Search the data below for the string "inputs". Extract every line that contains it.

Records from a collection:
▬▬▬▬▬▬▬▬▬▬

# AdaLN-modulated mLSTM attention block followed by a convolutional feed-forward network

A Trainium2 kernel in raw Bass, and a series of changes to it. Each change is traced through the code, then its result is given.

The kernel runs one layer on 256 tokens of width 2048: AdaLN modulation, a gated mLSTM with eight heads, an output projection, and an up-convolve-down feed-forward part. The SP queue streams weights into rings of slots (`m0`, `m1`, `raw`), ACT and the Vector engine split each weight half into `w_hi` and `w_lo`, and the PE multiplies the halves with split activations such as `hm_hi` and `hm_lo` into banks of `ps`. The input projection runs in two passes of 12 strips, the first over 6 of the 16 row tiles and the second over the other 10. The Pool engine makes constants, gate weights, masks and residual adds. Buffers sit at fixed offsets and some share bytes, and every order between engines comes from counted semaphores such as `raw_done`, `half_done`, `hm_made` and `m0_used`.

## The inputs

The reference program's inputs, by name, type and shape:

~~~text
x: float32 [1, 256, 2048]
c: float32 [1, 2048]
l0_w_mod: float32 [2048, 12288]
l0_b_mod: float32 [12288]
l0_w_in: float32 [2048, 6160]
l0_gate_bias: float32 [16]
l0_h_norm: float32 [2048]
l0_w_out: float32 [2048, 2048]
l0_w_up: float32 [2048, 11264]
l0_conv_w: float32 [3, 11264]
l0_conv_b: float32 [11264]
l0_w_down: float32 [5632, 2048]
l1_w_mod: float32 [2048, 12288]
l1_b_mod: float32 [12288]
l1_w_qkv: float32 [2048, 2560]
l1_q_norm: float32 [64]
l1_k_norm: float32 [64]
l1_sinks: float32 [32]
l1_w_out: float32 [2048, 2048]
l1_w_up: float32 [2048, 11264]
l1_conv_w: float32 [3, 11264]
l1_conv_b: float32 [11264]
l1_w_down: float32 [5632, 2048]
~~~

▬▬▬▬▬▬▬▬▬▬

Answer to this problem
## The inputs
The reference program's inputs, by name, type and shape:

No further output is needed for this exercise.